══ RECORD SET ══

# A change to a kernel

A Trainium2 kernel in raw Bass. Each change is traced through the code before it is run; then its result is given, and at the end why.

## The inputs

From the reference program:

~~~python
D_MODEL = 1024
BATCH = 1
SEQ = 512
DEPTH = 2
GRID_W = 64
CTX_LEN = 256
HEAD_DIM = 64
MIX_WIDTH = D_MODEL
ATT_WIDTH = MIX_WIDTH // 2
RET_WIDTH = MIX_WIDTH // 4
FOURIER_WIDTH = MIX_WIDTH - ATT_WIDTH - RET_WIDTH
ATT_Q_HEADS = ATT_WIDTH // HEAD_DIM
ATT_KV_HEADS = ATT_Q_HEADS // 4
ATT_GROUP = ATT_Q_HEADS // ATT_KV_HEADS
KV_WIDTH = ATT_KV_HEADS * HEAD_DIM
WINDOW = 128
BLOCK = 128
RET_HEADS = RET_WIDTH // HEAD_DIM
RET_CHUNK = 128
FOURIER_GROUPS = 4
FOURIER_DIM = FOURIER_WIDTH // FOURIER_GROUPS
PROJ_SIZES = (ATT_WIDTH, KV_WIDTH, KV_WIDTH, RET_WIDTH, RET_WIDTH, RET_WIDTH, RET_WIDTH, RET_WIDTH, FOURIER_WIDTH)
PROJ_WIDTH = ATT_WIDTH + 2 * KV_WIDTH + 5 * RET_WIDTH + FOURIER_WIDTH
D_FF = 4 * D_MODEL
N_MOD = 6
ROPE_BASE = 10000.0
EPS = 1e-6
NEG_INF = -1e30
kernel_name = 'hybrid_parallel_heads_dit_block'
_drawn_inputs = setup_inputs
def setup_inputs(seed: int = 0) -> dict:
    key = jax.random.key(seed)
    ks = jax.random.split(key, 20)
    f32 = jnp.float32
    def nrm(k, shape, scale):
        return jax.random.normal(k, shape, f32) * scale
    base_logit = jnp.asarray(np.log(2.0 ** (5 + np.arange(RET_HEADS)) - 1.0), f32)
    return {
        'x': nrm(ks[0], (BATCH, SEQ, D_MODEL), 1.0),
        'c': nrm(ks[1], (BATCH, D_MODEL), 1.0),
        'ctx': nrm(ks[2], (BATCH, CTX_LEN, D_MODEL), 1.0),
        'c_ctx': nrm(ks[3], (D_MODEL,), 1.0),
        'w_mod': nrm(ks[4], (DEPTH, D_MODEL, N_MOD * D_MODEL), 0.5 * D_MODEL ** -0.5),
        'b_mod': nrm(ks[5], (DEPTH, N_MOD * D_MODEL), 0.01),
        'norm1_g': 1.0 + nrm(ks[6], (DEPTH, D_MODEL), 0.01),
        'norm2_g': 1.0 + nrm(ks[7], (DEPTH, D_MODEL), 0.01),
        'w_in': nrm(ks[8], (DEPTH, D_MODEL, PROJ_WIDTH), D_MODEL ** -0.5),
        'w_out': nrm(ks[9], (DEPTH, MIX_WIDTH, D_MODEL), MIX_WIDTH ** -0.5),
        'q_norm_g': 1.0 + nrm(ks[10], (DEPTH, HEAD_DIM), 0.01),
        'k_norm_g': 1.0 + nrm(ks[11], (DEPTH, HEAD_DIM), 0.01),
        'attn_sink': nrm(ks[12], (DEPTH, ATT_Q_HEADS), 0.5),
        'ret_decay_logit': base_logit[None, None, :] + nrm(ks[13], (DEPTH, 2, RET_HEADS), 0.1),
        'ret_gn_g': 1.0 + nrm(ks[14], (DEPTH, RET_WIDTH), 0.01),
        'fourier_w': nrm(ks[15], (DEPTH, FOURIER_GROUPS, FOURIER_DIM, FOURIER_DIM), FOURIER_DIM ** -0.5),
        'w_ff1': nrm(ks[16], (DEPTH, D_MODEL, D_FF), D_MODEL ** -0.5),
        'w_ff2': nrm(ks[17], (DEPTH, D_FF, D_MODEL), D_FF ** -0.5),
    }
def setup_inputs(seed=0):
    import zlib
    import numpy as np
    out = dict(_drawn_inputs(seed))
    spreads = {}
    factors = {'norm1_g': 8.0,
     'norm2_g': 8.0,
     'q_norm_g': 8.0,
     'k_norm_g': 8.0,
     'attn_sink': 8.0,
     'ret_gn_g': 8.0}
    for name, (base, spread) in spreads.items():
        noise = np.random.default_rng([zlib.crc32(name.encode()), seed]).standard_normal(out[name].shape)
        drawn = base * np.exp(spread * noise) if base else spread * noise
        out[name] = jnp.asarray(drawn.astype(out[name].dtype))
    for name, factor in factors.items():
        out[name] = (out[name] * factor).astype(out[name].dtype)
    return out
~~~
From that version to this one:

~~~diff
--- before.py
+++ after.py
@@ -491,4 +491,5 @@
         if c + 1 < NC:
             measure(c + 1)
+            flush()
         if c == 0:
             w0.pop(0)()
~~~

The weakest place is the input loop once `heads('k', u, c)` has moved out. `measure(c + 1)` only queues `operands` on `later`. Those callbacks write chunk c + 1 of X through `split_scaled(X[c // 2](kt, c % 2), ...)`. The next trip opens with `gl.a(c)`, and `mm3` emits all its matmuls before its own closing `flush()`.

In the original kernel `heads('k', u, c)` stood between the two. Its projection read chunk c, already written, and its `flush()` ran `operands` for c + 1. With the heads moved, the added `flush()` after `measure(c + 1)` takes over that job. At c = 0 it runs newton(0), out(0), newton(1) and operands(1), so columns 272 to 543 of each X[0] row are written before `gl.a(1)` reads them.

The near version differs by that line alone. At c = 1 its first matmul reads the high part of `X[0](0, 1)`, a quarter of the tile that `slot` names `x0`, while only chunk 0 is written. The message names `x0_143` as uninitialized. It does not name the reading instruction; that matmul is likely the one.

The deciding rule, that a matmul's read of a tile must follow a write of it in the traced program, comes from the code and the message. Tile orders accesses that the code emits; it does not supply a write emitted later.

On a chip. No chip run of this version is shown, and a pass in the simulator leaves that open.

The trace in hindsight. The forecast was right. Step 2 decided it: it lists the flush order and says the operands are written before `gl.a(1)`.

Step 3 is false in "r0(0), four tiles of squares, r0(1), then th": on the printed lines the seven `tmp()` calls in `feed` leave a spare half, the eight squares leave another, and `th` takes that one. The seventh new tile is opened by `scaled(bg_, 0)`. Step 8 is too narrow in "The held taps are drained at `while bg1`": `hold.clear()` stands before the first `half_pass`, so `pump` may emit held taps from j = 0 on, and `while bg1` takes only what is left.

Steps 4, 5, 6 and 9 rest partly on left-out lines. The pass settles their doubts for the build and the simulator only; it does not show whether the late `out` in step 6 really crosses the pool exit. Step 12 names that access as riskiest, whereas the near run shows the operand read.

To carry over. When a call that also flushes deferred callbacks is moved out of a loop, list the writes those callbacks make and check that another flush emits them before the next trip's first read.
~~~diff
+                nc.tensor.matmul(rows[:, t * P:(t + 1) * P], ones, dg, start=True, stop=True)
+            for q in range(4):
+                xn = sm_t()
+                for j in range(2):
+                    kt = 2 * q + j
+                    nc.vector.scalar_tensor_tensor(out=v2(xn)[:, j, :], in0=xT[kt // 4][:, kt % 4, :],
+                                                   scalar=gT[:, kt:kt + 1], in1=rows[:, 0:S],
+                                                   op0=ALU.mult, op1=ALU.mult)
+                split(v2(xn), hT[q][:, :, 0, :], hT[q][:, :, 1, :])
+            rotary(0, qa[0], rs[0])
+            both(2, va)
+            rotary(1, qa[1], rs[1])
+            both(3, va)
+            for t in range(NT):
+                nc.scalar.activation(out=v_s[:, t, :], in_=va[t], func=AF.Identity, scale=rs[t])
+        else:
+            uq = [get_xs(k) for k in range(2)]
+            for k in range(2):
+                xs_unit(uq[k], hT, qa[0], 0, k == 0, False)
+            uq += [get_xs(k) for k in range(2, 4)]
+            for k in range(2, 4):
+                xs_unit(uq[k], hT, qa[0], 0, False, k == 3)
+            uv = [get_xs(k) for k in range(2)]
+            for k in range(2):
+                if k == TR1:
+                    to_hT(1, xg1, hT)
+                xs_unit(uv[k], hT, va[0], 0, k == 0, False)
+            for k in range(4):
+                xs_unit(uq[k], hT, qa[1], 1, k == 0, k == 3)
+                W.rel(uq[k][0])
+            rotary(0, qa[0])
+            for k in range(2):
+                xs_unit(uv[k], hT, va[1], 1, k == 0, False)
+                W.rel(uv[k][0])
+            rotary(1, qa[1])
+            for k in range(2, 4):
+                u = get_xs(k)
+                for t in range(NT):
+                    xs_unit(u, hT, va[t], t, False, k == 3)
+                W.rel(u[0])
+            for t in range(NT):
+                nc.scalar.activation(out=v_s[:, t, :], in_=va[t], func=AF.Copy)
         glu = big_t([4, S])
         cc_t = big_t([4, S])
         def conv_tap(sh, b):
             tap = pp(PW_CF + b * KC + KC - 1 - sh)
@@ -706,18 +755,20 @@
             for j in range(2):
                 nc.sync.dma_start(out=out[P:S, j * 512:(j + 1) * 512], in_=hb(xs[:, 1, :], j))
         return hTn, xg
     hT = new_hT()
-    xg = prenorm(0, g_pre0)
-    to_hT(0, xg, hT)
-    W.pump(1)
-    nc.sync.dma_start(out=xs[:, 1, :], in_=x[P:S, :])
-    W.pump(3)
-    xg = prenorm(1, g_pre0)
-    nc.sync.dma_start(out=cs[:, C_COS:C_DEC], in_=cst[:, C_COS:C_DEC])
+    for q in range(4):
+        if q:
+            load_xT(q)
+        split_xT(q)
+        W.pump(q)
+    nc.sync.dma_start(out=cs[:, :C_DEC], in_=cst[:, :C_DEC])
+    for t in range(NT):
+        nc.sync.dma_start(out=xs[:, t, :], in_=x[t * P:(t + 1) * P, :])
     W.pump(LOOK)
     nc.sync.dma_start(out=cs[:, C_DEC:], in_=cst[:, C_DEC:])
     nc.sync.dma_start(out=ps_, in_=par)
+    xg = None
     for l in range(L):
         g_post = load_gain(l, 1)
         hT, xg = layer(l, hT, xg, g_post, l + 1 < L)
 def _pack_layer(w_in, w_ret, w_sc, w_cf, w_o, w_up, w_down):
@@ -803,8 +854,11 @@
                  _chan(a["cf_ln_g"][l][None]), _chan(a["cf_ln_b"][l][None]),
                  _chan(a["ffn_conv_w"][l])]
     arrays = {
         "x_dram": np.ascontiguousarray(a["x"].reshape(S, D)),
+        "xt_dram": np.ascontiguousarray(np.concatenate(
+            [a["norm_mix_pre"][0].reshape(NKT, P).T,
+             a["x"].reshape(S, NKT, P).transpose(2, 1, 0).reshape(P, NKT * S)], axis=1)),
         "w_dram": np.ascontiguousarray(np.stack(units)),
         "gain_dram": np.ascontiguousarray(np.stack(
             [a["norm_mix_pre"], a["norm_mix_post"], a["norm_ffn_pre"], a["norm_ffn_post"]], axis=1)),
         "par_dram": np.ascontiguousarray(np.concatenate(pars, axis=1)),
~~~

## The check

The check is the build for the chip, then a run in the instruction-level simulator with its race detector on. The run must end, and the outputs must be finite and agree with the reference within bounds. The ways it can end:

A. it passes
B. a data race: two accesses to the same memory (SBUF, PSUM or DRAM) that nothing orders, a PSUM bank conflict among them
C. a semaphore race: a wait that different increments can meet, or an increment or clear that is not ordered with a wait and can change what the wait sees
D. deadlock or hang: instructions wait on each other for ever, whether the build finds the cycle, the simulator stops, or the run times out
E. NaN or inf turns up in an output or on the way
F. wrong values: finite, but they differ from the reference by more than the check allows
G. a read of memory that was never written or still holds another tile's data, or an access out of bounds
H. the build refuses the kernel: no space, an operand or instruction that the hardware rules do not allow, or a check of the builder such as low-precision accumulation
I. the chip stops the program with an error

═══
══ RECORD SET ══

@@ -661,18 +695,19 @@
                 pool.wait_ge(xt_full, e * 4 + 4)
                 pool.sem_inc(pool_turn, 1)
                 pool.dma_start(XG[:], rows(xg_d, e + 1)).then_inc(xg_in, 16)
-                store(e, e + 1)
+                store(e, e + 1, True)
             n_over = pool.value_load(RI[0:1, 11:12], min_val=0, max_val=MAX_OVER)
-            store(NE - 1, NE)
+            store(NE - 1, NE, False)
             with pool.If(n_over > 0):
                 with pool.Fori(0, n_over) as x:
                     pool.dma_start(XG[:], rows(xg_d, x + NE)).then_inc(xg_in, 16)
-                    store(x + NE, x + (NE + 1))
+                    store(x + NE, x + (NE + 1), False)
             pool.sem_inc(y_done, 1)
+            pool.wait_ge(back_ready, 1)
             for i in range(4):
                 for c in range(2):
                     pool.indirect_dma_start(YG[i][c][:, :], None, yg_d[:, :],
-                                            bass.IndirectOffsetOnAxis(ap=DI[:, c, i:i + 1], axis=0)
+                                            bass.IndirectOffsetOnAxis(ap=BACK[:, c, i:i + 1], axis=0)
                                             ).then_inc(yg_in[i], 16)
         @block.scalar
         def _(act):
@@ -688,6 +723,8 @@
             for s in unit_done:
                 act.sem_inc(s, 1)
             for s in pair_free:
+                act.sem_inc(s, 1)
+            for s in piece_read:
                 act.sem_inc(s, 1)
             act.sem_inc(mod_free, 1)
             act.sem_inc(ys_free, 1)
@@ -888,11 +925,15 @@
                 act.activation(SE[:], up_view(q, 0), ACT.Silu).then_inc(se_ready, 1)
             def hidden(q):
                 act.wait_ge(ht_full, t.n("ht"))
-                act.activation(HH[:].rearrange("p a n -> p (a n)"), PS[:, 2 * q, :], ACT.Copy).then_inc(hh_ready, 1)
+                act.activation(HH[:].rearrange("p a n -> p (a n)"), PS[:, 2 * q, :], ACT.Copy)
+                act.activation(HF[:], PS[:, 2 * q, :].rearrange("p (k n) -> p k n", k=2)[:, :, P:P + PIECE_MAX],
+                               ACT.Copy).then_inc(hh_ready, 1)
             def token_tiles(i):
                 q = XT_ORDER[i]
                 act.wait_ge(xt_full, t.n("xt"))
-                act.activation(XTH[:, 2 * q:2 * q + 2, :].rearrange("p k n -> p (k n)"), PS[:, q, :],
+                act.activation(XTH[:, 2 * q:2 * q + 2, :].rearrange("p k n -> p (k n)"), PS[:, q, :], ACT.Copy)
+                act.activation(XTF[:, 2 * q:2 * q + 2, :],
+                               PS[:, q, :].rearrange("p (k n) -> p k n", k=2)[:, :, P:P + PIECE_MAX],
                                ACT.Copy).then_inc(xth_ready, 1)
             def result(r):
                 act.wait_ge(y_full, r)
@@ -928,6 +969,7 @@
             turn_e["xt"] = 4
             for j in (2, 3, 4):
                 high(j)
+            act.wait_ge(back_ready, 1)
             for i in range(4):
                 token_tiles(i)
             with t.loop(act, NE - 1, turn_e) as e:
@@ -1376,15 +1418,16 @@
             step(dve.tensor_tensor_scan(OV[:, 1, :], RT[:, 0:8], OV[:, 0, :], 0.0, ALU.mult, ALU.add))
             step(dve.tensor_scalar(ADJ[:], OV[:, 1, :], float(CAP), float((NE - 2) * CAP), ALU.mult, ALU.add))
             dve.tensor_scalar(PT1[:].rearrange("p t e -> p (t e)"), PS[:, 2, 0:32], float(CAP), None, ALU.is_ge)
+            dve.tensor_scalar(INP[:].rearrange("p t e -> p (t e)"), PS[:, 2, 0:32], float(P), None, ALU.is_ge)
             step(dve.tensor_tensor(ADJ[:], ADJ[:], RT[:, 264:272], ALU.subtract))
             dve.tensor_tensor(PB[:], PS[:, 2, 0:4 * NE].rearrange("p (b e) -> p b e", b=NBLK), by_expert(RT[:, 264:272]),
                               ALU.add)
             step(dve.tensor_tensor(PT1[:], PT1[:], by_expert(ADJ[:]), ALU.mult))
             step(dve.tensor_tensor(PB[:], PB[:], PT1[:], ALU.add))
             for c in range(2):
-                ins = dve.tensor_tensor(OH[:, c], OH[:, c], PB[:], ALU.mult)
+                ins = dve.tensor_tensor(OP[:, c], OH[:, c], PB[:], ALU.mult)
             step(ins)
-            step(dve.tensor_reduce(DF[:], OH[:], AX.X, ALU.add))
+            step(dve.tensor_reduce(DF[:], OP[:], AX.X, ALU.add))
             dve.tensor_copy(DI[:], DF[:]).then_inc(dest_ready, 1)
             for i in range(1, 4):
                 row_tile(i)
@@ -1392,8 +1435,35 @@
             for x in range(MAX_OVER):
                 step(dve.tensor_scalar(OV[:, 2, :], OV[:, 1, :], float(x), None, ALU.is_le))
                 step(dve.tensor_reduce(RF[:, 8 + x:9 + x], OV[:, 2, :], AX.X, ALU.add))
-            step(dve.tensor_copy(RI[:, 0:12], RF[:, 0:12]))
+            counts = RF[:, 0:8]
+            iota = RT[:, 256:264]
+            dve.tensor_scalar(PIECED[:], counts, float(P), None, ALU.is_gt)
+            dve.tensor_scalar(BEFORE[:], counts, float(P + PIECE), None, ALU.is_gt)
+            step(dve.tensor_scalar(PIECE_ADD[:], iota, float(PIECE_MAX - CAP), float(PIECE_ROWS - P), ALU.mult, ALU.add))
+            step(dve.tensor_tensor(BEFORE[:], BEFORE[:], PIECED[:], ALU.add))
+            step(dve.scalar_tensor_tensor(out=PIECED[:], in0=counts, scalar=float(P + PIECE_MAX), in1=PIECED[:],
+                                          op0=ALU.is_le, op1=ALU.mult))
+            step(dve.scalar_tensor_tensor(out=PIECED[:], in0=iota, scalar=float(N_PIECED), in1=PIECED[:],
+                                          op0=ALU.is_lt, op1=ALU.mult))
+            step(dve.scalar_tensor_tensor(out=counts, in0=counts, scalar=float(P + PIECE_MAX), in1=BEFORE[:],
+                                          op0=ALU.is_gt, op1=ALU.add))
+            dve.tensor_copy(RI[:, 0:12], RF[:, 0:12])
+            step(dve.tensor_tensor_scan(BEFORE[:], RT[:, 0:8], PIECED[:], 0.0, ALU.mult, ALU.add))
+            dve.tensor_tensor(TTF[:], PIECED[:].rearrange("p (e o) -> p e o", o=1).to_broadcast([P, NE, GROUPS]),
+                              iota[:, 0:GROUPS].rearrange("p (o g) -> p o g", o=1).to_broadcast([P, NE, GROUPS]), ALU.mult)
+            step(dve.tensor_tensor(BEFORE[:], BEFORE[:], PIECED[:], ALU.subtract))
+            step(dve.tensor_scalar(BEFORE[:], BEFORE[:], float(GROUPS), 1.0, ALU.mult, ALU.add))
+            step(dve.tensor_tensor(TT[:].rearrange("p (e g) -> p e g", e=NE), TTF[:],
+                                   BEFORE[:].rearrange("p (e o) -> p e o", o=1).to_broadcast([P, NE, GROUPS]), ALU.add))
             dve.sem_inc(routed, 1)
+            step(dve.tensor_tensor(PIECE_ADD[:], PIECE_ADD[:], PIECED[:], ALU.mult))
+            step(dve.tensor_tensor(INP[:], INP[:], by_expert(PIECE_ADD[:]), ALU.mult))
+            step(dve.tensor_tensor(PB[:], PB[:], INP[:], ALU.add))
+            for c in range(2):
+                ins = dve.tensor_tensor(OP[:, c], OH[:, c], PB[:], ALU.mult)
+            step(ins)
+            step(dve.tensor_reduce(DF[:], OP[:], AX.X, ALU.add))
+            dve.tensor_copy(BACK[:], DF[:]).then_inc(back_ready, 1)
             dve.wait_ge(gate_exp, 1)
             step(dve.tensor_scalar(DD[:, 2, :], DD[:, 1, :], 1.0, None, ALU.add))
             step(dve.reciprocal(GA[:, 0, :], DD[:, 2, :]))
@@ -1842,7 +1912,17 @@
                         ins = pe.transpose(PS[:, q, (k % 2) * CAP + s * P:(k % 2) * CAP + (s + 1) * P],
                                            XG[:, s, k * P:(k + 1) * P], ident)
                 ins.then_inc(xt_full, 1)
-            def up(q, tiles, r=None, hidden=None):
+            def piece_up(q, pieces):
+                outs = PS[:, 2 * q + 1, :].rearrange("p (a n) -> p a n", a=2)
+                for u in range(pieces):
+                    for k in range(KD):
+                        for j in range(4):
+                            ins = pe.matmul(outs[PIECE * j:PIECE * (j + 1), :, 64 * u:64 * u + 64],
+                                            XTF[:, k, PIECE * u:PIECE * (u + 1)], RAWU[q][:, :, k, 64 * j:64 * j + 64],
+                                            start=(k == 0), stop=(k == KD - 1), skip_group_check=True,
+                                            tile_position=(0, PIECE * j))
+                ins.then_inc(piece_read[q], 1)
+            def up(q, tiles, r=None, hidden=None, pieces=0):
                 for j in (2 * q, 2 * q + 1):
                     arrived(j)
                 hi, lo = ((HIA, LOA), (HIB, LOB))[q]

═══

▶ TASK OBJECTIVE: Going down the listing above, begin printing at the line with "# A change to a kernel" and finish with the line with "ATT_KV_HEADS = ATT_Q_HEADS // 4", exactly as they appear.

▶ ANSWER BELOW:
# A change to a kernel

A Trainium2 kernel in raw Bass. Each change is traced through the code before it is run; then its result is given, and at the end why.

## The inputs

From the reference program:

~~~python
D_MODEL = 1024
BATCH = 1
SEQ = 512
DEPTH = 2
GRID_W = 64
CTX_LEN = 256
HEAD_DIM = 64
MIX_WIDTH = D_MODEL
ATT_WIDTH = MIX_WIDTH // 2
RET_WIDTH = MIX_WIDTH // 4
FOURIER_WIDTH = MIX_WIDTH - ATT_WIDTH - RET_WIDTH
ATT_Q_HEADS = ATT_WIDTH // HEAD_DIM
ATT_KV_HEADS = ATT_Q_HEADS // 4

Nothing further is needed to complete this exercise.